● **To do**: Output all records exactly.

Collected data entries
---------------

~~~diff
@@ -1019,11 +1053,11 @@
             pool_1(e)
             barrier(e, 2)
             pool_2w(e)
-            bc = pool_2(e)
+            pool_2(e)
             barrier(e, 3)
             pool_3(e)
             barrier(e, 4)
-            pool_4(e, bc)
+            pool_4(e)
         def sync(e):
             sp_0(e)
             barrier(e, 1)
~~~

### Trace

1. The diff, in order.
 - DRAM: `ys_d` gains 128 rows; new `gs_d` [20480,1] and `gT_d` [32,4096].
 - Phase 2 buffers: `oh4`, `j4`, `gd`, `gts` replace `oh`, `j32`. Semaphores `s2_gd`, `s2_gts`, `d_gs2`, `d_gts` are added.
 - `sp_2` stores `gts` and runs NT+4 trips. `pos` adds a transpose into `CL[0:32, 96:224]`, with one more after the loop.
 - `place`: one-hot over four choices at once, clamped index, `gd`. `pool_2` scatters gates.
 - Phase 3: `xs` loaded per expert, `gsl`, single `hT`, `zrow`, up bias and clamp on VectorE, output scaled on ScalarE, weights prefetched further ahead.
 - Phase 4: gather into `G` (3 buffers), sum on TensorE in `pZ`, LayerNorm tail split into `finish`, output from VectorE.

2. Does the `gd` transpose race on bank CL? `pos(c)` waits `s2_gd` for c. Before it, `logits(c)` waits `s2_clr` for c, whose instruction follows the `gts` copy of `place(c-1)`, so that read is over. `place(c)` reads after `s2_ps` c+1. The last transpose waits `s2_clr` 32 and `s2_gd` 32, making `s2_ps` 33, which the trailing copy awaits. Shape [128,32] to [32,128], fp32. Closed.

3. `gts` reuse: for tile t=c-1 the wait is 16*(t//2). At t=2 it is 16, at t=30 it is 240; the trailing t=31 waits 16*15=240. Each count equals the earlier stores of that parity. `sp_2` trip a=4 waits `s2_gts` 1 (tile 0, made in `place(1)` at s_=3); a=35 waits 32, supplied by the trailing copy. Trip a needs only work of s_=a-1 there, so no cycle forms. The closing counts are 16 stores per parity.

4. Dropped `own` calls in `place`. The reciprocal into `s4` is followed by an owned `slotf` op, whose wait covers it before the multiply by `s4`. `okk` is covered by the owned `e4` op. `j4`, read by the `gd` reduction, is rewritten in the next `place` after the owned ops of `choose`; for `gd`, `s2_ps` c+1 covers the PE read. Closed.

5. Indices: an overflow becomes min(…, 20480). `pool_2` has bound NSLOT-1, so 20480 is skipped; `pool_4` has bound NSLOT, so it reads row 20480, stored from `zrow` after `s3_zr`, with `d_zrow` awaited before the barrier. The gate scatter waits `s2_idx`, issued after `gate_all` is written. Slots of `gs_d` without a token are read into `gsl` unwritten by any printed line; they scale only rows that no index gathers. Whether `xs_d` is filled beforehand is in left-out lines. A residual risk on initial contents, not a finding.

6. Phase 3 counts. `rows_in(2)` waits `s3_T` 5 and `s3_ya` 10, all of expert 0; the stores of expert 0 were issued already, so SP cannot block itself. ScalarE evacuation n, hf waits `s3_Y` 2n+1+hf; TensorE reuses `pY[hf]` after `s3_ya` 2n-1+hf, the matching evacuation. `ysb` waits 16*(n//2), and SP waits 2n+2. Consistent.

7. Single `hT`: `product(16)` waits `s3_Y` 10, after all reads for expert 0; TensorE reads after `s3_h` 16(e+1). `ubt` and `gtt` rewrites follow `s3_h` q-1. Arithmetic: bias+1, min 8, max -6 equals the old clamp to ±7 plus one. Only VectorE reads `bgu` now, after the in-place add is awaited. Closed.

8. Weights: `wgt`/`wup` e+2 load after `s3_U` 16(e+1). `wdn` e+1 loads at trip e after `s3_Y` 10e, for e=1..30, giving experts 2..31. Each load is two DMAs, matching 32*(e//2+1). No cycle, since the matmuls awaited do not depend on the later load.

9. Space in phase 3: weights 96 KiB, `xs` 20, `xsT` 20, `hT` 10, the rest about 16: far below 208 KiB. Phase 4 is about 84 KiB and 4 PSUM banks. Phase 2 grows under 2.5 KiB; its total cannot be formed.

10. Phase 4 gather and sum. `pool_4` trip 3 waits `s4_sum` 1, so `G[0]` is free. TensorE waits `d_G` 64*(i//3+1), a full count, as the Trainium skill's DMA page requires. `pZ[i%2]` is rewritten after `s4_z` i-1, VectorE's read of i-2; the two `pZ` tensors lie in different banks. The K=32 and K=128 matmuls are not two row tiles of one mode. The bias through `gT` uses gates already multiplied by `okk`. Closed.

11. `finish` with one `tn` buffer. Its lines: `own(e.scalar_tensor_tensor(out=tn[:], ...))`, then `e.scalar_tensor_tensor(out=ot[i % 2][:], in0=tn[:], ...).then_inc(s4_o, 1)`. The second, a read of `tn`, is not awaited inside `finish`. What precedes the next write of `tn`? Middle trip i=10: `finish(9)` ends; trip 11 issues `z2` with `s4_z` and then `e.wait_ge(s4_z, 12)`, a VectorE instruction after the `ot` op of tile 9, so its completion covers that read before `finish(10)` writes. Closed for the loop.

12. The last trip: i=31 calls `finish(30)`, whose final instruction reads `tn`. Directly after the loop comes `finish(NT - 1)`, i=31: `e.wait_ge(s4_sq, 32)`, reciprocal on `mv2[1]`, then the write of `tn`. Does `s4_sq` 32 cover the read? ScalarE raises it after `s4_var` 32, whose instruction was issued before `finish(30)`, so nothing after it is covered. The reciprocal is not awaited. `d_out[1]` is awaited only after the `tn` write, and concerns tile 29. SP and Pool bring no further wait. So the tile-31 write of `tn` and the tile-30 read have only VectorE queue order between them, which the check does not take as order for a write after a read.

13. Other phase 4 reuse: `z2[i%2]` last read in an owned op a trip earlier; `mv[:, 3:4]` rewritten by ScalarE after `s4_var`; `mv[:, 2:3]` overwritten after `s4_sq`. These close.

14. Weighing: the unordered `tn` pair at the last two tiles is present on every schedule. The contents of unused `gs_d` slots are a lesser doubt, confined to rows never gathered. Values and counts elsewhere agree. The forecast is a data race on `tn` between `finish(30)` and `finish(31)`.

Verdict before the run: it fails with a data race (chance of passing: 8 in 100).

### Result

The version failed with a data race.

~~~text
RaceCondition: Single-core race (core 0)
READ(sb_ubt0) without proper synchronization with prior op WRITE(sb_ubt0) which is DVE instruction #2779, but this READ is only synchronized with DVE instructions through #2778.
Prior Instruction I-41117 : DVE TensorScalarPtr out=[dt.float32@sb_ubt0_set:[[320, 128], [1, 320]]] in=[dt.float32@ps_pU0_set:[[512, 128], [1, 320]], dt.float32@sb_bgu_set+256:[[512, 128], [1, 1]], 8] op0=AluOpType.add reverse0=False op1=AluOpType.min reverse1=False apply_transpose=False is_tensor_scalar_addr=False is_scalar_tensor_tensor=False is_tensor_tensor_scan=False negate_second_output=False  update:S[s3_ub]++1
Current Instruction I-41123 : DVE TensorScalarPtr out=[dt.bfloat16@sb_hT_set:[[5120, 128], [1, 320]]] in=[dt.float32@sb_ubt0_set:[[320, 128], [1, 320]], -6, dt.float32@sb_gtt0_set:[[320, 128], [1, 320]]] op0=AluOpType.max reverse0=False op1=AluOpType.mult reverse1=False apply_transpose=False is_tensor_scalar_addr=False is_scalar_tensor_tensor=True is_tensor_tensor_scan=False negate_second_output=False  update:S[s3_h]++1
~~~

---------------

● **Solution to the problem**:
~~~diff
@@ -1019,11 +1053,11 @@
             pool_1(e)
             barrier(e, 2)
             pool_2w(e)
-            bc = pool_2(e)
+            pool_2(e)
             barrier(e, 3)
             pool_3(e)
             barrier(e, 4)
-            pool_4(e, bc)
+            pool_4(e)
         def sync(e):
             sp_0(e)
             barrier(e, 1)
~~~

### Trace

1. The diff, in order.
 - DRAM: `ys_d` gains 128 rows; new `gs_d` [20480,1] and `gT_d` [32,4096].
 - Phase 2 buffers: `oh4`, `j4`, `gd`, `gts` replace `oh`, `j32`. Semaphores `s2_gd`, `s2_gts`, `d_gs2`, `d_gts` are added.
 - `sp_2` stores `gts` and runs NT+4 trips. `pos` adds a transpose into `CL[0:32, 96:224]`, with one more after the loop.
 - `place`: one-hot over four choices at once, clamped index, `gd`. `pool_2` scatters gates.
 - Phase 3: `xs` loaded per expert, `gsl`, single `hT`, `zrow`, up bias and clamp on VectorE, output scaled on ScalarE, weights prefetched further ahead.
 - Phase 4: gather into `G` (3 buffers), sum on TensorE in `pZ`, LayerNorm tail split into `finish`, output from VectorE.

2. Does the `gd` transpose race on bank CL? `pos(c)` waits `s2_gd` for c. Before it, `logits(c)` waits `s2_clr` for c, whose instruction follows the `gts` copy of `place(c-1)`, so that read is over. `place(c)` reads after `s2_ps` c+1. The last transpose waits `s2_clr` 32 and `s2_gd` 32, making `s2_ps` 33, which the trailing copy awaits. Shape [128,32] to [32,128], fp32. Closed.

3. `gts` reuse: for tile t=c-1 the wait is 16*(t//2). At t=2 it is 16, at t=30 it is 240; the trailing t=31 waits 16*15=240. Each count equals the earlier stores of that parity. `sp_2` trip a=4 waits `s2_gts` 1 (tile 0, made in `place(1)` at s_=3); a=35 waits 32, supplied by the trailing copy. Trip a needs only work of s_=a-1 there, so no cycle forms. The closing counts are 16 stores per parity.

4. Dropped `own` calls in `place`. The reciprocal into `s4` is followed by an owned `slotf` op, whose wait covers it before the multiply by `s4`. `okk` is covered by the owned `e4` op. `j4`, read by the `gd` reduction, is rewritten in the next `place` after the owned ops of `choose`; for `gd`, `s2_ps` c+1 covers the PE read. Closed.

5. Indices: an overflow becomes min(…, 20480). `pool_2` has bound NSLOT-1, so 20480 is skipped; `pool_4` has bound NSLOT, so it reads row 20480, stored from `zrow` after `s3_zr`, with `d_zrow` awaited before the barrier. The gate scatter waits `s2_idx`, issued after `gate_all` is written. Slots of `gs_d` without a token are read into `gsl` unwritten by any printed line; they scale only rows that no index gathers. Whether `xs_d` is filled beforehand is in left-out lines. A residual risk on initial contents, not a finding.

6. Phase 3 counts. `rows_in(2)` waits `s3_T` 5 and `s3_ya` 10, all of expert 0; the stores of expert 0 were issued already, so SP cannot block itself. ScalarE evacuation n, hf waits `s3_Y` 2n+1+hf; TensorE reuses `pY[hf]` after `s3_ya` 2n-1+hf, the matching evacuation. `ysb` waits 16*(n//2), and SP waits 2n+2. Consistent.

7. Single `hT`: `product(16)` waits `s3_Y` 10, after all reads for expert 0; TensorE reads after `s3_h` 16(e+1). `ubt` and `gtt` rewrites follow `s3_h` q-1. Arithmetic: bias+1, min 8, max -6 equals the old clamp to ±7 plus one. Only VectorE reads `bgu` now, after the in-place add is awaited. Closed.

8. Weights: `wgt`/`wup` e+2 load after `s3_U` 16(e+1). `wdn` e+1 loads at trip e after `s3_Y` 10e, for e=1..30, giving experts 2..31. Each load is two DMAs, matching 32*(e//2+1). No cycle, since the matmuls awaited do not depend on the later load.

9. Space in phase 3: weights 96 KiB, `xs` 20, `xsT` 20, `hT` 10, the rest about 16: far below 208 KiB. Phase 4 is about 84 KiB and 4 PSUM banks. Phase 2 grows under 2.5 KiB; its total cannot be formed.

10. Phase 4 gather and sum. `pool_4` trip 3 waits `s4_sum` 1, so `G[0]` is free. TensorE waits `d_G` 64*(i//3+1), a full count, as the Trainium skill's DMA page requires. `pZ[i%2]` is rewritten after `s4_z` i-1, VectorE's read of i-2; the two `pZ` tensors lie in different banks. The K=32 and K=128 matmuls are not two row tiles of one mode. The bias through `gT` uses gates already multiplied by `okk`. Closed.

11. `finish` with one `tn` buffer. Its lines: `own(e.scalar_tensor_tensor(out=tn[:], ...))`, then `e.scalar_tensor_tensor(out=ot[i % 2][:], in0=tn[:], ...).then_inc(s4_o, 1)`. The second, a read of `tn`, is not awaited inside `finish`. What precedes the next write of `tn`? Middle trip i=10: `finish(9)` ends; trip 11 issues `z2` with `s4_z` and then `e.wait_ge(s4_z, 12)`, a VectorE instruction after the `ot` op of tile 9, so its completion covers that read before `finish(10)` writes. Closed for the loop.

12. The last trip: i=31 calls `finish(30)`, whose final instruction reads `tn`. Directly after the loop comes `finish(NT - 1)`, i=31: `e.wait_ge(s4_sq, 32)`, reciprocal on `mv2[1]`, then the write of `tn`. Does `s4_sq` 32 cover the read? ScalarE raises it after `s4_var` 32, whose instruction was issued before `finish(30)`, so nothing after it is covered. The reciprocal is not awaited. `d_out[1]` is awaited only after the `tn` write, and concerns tile 29. SP and Pool bring no further wait. So the tile-31 write of `tn` and the tile-30 read have only VectorE queue order between them, which the check does not take as order for a write after a read.

13. Other phase 4 reuse: `z2[i%2]` last read in an owned op a trip earlier; `mv[:, 3:4]` rewritten by ScalarE after `s4_var`; `mv[:, 2:3]` overwritten after `s4_sq`. These close.

14. Weighing: the unordered `tn` pair at the last two tiles is present on every schedule. The contents of unused `gs_d` slots are a lesser doubt, confined to rows never gathered. Values and counts elsewhere agree. The forecast is a data race on `tn` between `finish(30)` and `finish(31)`.

Verdict before the run: it fails with a data race (chance of passing: 8 in 100).

### Result

The version failed with a data race.

~~~text
RaceCondition: Single-core race (core 0)
READ(sb_ubt0) without proper synchronization with prior op WRITE(sb_ubt0) which is DVE instruction #2779, but this READ is only synchronized with DVE instructions through #2778.
Prior Instruction I-41117 : DVE TensorScalarPtr out=[dt.float32@sb_ubt0_set:[[320, 128], [1, 320]]] in=[dt.float32@ps_pU0_set:[[512, 128], [1, 320]], dt.float32@sb_bgu_set+256:[[512, 128], [1, 1]], 8] op0=AluOpType.add reverse0=False op1=AluOpType.min reverse1=False apply_transpose=False is_tensor_scalar_addr=False is_scalar_tensor_tensor=False is_tensor_tensor_scan=False negate_second_output=False  update:S[s3_ub]++1
Current Instruction I-41123 : DVE TensorScalarPtr out=[dt.bfloat16@sb_hT_set:[[5120, 128], [1, 320]]] in=[dt.float32@sb_ubt0_set:[[320, 128], [1, 320]], -6, dt.float32@sb_gtt0_set:[[320, 128], [1, 320]]] op0=AluOpType.max reverse0=False op1=AluOpType.mult reverse1=False apply_transpose=False is_tensor_scalar_addr=False is_scalar_tensor_tensor=True is_tensor_tensor_scan=False negate_second_output=False  update:S[s3_h]++1
~~~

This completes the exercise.